:: Work to be completed ::
Starting with the first line below, reproduce each line exactly until you have included the one bearing "e_ready and aa_ready.".

-- Entries provided follows --

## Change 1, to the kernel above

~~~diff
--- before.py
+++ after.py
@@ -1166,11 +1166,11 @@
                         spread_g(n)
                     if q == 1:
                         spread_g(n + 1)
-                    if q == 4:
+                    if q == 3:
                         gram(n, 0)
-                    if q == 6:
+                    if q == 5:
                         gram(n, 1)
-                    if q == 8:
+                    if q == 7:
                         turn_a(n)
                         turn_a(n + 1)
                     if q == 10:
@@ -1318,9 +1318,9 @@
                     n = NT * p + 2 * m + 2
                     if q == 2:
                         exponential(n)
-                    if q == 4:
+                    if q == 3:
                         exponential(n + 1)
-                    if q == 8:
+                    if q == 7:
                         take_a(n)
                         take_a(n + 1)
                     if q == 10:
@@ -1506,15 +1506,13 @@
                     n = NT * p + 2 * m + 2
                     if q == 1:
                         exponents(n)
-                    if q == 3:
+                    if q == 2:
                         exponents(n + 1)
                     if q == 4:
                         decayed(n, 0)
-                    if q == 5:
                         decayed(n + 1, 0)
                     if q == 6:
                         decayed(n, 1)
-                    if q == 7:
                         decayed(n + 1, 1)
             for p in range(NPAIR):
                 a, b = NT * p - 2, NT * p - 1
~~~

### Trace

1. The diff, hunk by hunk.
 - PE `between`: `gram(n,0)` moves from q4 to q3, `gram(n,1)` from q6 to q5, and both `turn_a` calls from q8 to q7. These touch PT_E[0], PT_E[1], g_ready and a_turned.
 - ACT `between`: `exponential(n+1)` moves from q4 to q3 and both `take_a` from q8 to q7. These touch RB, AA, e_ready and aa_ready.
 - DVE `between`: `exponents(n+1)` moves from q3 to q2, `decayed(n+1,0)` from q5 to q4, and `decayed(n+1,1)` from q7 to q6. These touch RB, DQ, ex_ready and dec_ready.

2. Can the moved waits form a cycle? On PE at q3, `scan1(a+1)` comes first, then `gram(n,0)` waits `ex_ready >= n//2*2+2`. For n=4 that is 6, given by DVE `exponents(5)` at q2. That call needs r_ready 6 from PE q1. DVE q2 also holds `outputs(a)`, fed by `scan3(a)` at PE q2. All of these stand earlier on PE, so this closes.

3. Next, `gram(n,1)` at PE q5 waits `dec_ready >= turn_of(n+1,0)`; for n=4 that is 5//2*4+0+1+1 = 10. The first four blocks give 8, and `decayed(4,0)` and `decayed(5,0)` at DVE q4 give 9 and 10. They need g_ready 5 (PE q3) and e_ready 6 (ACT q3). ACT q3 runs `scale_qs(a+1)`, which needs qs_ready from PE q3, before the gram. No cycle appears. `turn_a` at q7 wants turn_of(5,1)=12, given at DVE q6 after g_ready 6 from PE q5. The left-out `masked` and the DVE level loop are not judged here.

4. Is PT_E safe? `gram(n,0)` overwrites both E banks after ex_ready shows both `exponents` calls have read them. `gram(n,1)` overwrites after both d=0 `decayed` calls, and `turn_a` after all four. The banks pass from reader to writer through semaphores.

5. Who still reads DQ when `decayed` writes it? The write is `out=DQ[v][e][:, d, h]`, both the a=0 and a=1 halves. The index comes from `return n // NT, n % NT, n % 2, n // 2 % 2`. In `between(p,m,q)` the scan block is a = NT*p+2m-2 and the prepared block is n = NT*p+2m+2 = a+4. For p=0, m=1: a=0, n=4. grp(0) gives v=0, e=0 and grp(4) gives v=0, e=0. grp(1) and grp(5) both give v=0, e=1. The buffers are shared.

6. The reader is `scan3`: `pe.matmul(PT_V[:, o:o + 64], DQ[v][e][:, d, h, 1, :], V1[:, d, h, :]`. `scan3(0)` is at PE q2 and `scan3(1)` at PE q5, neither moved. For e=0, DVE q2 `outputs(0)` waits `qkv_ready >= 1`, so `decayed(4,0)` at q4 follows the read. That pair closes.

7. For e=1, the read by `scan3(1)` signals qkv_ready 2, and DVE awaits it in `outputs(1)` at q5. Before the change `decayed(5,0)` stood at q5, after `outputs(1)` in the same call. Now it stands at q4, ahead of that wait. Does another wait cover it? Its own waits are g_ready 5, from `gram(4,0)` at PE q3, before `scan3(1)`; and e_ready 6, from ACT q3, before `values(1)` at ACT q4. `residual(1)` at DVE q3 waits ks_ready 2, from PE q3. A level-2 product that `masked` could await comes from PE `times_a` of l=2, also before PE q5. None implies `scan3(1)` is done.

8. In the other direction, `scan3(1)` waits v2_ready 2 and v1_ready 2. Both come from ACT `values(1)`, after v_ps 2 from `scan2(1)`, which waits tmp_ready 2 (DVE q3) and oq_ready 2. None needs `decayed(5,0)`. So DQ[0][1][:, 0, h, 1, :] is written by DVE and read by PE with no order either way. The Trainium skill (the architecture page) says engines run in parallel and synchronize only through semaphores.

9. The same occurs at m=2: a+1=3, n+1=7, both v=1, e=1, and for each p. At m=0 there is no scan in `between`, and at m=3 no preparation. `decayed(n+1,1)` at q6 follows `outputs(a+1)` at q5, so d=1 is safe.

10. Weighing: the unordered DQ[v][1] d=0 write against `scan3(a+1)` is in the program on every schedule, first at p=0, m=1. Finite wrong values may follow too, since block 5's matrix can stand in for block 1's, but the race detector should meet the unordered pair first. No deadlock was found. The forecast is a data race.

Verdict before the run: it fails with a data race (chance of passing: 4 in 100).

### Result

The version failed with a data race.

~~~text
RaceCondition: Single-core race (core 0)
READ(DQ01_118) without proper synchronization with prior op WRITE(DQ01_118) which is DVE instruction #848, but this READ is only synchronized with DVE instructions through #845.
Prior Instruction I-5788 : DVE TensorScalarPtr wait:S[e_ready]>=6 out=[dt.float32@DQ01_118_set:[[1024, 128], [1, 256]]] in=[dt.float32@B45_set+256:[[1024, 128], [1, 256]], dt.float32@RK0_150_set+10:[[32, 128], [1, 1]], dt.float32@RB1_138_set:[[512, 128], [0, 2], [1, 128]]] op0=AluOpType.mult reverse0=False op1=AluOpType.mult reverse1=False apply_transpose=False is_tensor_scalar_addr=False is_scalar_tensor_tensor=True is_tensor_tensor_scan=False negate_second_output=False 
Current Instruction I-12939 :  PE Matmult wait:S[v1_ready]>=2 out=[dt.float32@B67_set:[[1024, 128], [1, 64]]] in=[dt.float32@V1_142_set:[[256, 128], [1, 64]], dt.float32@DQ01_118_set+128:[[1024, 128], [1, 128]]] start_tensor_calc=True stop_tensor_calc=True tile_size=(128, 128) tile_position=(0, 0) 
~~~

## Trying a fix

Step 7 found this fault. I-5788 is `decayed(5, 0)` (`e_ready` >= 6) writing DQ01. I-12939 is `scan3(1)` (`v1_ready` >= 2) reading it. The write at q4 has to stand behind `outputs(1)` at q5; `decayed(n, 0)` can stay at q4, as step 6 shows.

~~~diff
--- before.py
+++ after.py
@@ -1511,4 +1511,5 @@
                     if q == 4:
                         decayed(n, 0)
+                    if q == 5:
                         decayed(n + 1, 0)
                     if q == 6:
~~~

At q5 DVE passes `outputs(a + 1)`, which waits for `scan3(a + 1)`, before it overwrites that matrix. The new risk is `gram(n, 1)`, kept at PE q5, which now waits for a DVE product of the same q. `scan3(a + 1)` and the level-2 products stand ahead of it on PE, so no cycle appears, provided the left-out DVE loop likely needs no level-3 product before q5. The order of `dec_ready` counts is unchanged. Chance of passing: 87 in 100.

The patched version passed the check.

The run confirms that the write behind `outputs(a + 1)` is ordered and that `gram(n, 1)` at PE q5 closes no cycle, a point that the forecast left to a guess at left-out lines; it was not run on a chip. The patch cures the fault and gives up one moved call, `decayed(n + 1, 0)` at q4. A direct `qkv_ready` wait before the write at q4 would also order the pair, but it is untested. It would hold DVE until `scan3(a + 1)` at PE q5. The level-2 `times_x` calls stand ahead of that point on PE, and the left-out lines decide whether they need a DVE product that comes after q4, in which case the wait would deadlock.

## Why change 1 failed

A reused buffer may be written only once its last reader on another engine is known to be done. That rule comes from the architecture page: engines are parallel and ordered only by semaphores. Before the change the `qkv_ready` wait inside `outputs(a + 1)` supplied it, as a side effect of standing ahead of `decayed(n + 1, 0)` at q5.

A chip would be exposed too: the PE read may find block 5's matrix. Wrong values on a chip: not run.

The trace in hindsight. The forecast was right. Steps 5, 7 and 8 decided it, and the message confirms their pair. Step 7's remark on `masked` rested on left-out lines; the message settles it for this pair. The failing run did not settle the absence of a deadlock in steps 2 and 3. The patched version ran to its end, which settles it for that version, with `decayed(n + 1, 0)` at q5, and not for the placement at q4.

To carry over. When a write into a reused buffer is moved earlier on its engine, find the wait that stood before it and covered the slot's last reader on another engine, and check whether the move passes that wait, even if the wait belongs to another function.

-- Entries provided concluded --

:: Result for this exercise ::
## Change 1, to the kernel above

~~~diff
--- before.py
+++ after.py
@@ -1166,11 +1166,11 @@
                         spread_g(n)
                     if q == 1:
                         spread_g(n + 1)
-                    if q == 4:
+                    if q == 3:
                         gram(n, 0)
-                    if q == 6:
+                    if q == 5:
                         gram(n, 1)
-                    if q == 8:
+                    if q == 7:
                         turn_a(n)
                         turn_a(n + 1)
                     if q == 10:
@@ -1318,9 +1318,9 @@
                     n = NT * p + 2 * m + 2
                     if q == 2:
                         exponential(n)
-                    if q == 4:
+                    if q == 3:
                         exponential(n + 1)
-                    if q == 8:
+                    if q == 7:
                         take_a(n)
                         take_a(n + 1)
                     if q == 10:
@@ -1506,15 +1506,13 @@
                     n = NT * p + 2 * m + 2
                     if q == 1:
                         exponents(n)
-                    if q == 3:
+                    if q == 2:
                         exponents(n + 1)
                     if q == 4:
                         decayed(n, 0)
-                    if q == 5:
                         decayed(n + 1, 0)
                     if q == 6:
                         decayed(n, 1)
-                    if q == 7:
                         decayed(n + 1, 1)
             for p in range(NPAIR):
                 a, b = NT * p - 2, NT * p - 1
~~~

### Trace

1. The diff, hunk by hunk.
 - PE `between`: `gram(n,0)` moves from q4 to q3, `gram(n,1)` from q6 to q5, and both `turn_a` calls from q8 to q7. These touch PT_E[0], PT_E[1], g_ready and a_turned.
 - ACT `between`: `exponential(n+1)` moves from q4 to q3 and both `take_a` from q8 to q7. These touch RB, AA, e_ready and aa_ready.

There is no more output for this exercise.